■ What to work on: Locate each line in the records containing "None". Copy it.

■ Source data:
== Segment start ==

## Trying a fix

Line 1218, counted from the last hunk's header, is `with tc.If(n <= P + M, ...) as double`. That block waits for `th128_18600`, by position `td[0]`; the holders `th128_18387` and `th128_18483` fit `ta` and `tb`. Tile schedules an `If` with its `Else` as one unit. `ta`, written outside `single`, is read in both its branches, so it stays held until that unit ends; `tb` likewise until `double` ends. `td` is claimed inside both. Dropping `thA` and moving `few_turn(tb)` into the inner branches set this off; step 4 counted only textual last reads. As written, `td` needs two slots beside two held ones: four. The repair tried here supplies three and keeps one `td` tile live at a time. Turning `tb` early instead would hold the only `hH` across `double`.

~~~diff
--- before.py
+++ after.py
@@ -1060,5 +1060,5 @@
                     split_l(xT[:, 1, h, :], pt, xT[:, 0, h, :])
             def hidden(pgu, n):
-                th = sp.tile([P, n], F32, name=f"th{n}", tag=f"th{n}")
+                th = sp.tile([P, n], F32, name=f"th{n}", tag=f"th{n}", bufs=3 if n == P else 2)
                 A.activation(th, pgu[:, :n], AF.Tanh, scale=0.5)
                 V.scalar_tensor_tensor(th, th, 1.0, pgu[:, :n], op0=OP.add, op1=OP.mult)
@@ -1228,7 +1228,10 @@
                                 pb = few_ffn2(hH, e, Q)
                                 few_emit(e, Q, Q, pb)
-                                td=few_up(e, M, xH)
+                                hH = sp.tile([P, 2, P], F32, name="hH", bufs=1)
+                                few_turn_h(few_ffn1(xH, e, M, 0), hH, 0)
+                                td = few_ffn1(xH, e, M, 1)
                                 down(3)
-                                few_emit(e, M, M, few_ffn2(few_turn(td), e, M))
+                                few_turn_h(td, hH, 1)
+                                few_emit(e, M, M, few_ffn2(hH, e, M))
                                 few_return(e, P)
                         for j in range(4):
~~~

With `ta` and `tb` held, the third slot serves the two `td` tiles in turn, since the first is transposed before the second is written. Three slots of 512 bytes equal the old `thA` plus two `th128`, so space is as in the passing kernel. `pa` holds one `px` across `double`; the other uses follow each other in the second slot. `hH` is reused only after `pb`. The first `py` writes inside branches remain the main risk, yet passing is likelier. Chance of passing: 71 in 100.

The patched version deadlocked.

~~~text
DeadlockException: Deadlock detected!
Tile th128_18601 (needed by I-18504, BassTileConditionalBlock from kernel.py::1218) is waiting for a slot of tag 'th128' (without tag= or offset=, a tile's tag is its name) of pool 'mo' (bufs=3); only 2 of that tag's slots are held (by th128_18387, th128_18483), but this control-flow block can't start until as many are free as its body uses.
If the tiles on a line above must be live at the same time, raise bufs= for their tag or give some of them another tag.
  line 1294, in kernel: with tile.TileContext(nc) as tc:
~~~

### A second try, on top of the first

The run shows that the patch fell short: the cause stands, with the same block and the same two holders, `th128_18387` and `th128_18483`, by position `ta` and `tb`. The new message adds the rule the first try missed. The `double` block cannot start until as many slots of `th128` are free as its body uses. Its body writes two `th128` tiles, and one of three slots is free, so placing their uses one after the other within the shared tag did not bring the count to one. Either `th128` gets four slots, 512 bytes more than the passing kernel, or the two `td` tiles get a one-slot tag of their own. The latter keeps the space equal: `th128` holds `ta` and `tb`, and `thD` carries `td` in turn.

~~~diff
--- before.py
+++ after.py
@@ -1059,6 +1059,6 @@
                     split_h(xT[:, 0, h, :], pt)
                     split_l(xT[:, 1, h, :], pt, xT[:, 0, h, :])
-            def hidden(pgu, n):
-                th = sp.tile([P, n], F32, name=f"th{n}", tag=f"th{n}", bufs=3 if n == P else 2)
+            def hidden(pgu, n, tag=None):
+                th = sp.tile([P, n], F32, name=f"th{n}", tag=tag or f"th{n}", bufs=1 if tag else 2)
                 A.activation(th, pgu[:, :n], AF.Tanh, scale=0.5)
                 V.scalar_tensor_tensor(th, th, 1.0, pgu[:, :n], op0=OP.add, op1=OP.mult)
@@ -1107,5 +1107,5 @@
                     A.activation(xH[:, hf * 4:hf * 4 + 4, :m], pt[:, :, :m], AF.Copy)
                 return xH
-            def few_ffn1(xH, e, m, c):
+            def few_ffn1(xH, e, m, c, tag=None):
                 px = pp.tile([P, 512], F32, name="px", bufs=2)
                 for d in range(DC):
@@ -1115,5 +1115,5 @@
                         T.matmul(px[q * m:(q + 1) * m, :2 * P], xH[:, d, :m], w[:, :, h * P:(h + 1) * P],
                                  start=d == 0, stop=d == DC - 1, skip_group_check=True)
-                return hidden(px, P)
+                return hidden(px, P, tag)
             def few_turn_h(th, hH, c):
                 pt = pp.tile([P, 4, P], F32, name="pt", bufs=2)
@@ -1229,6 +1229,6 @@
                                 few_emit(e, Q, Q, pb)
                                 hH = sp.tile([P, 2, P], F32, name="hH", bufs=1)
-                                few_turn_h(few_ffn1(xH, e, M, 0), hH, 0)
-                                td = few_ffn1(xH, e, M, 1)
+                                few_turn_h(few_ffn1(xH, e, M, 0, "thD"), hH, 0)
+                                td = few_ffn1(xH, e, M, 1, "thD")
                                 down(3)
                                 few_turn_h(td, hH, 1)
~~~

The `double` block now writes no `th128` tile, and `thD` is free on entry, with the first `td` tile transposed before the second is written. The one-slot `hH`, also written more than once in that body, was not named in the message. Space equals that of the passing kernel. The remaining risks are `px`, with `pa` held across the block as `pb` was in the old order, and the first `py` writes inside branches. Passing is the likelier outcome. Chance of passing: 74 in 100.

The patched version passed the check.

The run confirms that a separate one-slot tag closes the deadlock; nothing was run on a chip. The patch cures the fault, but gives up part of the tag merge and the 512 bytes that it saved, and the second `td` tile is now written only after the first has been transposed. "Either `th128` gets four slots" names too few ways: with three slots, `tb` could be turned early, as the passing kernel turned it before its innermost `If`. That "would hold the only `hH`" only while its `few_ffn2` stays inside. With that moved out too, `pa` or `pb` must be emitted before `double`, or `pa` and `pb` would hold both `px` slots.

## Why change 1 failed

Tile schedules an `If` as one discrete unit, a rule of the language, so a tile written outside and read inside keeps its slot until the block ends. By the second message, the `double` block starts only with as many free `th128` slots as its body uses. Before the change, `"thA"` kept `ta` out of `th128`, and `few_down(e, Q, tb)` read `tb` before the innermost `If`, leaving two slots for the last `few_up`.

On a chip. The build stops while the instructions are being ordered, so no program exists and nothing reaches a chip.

== Segment end ==

■ Result of the exercise:
+            def hidden(pgu, n, tag=None):
+            def few_ffn1(xH, e, m, c, tag=None):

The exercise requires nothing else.